Given data below:

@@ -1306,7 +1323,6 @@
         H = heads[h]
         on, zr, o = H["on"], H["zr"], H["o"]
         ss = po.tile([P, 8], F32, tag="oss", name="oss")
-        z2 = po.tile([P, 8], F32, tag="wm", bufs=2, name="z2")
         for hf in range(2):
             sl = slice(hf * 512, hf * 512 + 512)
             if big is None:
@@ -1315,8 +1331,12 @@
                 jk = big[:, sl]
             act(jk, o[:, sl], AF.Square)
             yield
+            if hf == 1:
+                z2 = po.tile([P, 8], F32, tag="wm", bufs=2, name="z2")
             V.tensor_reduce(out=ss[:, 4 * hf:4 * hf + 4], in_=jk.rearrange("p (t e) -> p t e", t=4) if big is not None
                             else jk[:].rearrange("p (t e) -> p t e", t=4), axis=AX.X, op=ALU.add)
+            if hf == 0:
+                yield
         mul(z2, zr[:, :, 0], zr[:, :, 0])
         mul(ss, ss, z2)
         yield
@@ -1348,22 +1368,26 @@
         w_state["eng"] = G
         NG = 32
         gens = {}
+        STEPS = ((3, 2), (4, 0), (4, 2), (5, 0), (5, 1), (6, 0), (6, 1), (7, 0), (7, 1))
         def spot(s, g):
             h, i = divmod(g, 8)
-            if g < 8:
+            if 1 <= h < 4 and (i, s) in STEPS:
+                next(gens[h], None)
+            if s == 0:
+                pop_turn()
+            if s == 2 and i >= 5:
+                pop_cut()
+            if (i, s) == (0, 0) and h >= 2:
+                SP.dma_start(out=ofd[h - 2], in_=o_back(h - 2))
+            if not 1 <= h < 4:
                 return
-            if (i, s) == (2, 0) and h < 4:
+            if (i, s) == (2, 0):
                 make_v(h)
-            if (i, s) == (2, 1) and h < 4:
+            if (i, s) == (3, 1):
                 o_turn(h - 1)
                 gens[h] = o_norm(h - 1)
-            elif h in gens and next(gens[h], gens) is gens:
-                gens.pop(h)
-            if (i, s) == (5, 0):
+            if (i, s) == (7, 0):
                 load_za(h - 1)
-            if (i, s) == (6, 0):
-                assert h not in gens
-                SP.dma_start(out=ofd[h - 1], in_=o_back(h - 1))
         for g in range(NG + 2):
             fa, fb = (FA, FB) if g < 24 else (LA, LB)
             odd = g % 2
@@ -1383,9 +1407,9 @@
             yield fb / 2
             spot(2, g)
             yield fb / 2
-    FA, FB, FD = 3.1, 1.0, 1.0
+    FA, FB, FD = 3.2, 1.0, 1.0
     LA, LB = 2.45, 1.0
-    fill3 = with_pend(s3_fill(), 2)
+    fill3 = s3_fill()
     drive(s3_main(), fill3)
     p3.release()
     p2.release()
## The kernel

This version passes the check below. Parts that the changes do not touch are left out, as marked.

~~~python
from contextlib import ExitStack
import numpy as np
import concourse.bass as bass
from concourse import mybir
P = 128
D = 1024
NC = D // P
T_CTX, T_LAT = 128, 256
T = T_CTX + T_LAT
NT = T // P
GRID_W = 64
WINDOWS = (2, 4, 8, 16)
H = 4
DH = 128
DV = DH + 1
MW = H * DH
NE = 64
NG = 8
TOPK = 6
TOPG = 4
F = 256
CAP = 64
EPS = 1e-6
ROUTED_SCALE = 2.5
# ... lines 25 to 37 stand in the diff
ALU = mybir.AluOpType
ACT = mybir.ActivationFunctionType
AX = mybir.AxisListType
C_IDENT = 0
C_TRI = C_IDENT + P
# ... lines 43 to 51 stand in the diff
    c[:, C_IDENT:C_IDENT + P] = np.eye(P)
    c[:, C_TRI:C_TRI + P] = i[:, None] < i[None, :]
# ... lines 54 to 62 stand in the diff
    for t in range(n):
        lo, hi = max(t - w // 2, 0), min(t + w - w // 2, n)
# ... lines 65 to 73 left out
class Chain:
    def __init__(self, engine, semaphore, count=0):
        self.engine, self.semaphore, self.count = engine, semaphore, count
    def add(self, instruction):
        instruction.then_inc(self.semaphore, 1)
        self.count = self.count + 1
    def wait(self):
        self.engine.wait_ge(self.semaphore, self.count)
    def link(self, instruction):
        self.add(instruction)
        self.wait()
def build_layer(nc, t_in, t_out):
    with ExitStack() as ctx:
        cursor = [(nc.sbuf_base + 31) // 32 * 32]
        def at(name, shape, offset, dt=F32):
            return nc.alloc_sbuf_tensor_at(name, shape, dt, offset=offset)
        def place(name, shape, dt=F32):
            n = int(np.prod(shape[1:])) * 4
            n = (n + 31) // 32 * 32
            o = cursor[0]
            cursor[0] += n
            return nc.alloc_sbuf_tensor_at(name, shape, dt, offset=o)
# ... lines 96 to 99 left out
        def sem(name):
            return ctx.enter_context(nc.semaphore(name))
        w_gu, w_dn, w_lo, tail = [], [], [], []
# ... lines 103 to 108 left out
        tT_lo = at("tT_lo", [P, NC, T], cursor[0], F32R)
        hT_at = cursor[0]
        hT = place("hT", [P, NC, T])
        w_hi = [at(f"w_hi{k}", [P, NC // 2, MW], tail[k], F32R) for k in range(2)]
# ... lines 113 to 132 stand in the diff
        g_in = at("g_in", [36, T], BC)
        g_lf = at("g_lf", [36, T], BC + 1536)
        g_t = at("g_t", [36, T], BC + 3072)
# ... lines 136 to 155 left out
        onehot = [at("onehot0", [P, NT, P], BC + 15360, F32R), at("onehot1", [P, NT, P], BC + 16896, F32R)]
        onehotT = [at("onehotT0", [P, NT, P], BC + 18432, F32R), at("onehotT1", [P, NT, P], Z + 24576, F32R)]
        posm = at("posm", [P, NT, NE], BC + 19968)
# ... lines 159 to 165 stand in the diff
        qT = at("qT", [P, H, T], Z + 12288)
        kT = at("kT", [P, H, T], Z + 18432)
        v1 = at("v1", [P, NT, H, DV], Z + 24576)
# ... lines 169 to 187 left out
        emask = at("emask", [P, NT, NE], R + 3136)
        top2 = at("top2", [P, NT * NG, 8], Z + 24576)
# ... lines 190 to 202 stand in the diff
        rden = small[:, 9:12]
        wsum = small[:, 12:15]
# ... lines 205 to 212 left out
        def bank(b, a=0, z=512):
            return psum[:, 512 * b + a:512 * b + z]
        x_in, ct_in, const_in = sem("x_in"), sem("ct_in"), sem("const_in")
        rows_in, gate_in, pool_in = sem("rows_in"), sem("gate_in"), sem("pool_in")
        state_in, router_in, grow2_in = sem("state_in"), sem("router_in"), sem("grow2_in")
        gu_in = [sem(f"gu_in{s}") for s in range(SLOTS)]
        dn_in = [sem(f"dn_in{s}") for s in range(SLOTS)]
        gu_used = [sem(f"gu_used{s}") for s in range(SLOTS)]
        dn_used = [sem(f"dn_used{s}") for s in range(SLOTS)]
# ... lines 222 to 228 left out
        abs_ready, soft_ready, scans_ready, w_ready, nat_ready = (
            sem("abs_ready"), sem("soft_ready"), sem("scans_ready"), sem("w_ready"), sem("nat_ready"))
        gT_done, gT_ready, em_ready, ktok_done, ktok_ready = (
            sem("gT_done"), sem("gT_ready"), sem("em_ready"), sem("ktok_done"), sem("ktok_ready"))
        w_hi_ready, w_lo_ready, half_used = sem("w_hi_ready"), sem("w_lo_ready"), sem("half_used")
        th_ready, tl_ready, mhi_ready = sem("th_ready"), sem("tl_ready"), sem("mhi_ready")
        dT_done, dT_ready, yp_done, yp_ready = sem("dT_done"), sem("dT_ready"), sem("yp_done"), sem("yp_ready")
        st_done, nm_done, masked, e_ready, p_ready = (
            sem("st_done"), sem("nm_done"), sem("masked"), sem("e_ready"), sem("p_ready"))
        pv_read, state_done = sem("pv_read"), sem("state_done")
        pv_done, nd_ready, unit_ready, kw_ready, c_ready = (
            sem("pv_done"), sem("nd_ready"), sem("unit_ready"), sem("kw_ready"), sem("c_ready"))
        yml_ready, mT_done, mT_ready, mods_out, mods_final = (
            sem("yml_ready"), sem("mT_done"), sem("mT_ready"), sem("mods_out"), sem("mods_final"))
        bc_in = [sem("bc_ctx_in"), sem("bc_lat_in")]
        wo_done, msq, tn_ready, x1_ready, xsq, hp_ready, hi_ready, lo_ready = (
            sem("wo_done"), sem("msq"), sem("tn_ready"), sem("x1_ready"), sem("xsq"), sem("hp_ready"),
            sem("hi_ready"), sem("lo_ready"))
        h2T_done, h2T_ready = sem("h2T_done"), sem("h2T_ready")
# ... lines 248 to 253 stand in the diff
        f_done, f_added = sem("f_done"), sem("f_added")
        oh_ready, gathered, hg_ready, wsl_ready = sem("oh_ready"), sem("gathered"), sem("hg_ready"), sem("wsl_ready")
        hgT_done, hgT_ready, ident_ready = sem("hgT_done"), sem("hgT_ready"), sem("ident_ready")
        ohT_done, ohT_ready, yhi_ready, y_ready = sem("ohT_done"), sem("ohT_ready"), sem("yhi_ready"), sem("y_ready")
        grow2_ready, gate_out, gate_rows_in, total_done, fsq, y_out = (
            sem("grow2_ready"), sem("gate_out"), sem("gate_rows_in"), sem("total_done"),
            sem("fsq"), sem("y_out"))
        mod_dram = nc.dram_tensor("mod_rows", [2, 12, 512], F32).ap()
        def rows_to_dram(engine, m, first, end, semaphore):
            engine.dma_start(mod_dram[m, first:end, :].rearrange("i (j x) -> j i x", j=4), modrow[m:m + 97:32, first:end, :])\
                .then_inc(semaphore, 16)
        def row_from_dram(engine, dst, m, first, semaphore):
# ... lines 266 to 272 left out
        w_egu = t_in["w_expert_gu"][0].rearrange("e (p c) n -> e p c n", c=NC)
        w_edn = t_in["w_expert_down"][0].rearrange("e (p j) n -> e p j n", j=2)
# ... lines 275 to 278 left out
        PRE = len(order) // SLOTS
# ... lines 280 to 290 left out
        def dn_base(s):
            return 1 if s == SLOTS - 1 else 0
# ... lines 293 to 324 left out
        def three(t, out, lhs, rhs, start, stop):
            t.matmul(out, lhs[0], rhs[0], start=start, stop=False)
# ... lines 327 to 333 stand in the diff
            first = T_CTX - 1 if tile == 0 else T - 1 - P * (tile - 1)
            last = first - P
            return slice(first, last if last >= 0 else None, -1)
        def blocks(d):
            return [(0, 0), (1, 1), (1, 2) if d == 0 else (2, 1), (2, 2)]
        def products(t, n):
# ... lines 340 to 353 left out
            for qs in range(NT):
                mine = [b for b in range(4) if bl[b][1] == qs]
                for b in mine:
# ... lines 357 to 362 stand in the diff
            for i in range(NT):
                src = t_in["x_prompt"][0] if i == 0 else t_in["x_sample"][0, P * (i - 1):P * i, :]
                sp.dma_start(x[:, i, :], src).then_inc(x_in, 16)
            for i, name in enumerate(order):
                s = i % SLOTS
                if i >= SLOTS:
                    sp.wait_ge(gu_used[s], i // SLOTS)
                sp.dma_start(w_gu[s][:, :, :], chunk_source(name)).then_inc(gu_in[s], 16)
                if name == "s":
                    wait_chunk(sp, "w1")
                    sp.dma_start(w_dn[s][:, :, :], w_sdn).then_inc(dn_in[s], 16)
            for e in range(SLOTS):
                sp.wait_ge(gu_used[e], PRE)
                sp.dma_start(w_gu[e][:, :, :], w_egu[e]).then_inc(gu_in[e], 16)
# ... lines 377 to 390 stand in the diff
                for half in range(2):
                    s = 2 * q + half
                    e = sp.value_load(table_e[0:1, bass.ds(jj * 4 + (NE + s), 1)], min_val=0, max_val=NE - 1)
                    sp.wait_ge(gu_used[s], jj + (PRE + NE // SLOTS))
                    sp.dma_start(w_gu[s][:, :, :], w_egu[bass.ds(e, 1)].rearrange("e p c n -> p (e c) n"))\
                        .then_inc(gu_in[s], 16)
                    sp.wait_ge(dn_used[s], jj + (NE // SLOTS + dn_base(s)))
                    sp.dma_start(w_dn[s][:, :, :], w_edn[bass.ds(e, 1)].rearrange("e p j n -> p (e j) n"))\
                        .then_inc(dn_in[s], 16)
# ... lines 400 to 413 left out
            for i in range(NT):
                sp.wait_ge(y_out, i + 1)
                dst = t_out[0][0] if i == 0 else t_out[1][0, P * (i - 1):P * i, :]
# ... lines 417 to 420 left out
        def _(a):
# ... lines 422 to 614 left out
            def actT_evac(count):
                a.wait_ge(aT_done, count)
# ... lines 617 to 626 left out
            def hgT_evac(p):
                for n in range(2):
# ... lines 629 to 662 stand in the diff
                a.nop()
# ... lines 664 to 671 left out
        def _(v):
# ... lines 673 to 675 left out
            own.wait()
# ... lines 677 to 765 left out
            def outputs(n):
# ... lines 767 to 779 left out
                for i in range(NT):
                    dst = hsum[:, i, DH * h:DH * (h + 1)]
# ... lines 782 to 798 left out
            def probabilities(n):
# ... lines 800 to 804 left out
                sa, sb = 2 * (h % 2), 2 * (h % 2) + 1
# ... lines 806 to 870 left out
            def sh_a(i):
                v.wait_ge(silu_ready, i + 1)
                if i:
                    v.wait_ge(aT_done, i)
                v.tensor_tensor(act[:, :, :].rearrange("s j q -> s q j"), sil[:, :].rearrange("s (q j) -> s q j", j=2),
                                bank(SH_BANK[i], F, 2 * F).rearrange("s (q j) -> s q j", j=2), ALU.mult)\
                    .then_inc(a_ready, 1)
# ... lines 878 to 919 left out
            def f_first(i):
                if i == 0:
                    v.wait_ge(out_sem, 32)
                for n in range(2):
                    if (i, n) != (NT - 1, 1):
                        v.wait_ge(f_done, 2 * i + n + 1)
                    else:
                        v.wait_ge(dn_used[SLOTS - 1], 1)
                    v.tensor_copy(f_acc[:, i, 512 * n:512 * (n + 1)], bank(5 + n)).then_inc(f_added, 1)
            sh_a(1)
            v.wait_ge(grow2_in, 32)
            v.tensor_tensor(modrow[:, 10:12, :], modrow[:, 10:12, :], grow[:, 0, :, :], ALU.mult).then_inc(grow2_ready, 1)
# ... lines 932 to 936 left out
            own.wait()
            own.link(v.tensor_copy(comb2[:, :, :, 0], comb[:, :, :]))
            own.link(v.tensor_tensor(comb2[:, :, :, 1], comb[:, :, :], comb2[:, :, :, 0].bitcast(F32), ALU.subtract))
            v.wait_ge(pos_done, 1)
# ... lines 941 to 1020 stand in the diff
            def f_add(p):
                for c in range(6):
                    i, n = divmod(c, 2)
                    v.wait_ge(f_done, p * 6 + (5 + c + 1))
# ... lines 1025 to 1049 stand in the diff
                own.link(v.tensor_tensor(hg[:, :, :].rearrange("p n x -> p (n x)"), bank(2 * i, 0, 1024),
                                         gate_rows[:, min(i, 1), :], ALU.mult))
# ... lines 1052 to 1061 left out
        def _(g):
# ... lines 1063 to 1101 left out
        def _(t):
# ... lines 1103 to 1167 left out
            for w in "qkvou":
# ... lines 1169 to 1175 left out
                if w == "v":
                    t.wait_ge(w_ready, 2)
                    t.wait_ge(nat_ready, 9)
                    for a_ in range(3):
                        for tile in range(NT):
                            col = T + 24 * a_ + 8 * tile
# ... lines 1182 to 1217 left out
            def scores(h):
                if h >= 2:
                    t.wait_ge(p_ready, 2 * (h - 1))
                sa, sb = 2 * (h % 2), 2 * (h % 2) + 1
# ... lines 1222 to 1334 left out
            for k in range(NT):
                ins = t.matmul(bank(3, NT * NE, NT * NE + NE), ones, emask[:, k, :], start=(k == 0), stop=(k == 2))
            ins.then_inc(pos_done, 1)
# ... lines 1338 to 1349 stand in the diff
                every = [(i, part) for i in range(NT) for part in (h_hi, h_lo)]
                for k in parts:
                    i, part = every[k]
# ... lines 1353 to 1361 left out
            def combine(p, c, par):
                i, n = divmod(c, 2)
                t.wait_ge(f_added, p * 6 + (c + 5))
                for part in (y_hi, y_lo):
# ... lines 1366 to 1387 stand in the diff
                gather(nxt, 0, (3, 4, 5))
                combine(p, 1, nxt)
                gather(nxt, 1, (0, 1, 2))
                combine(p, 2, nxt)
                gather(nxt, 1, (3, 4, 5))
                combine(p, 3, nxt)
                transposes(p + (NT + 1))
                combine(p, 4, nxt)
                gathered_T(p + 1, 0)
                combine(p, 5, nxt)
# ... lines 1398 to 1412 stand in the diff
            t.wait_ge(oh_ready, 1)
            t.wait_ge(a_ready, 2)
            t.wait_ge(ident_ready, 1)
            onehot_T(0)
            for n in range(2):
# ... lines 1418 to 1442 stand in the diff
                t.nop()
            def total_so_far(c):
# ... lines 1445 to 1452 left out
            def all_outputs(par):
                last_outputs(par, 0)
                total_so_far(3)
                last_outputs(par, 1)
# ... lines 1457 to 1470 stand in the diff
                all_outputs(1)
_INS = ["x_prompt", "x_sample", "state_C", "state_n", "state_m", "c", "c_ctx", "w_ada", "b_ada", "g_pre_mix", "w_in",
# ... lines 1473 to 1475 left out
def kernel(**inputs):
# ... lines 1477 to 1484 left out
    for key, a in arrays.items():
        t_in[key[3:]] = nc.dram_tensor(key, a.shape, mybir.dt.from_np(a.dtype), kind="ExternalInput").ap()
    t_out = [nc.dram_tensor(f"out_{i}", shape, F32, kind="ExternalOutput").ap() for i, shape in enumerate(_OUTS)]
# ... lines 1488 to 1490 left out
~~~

End of Given data.

What you need to do — Scan the entries above, and wherever a line holds the string "mybir", copy it.

Answer area —
from concourse import mybir
ALU = mybir.AluOpType
ACT = mybir.ActivationFunctionType
AX = mybir.AxisListType
        t_in[key[3:]] = nc.dram_tensor(key, a.shape, mybir.dt.from_np(a.dtype), kind="ExternalInput").ap()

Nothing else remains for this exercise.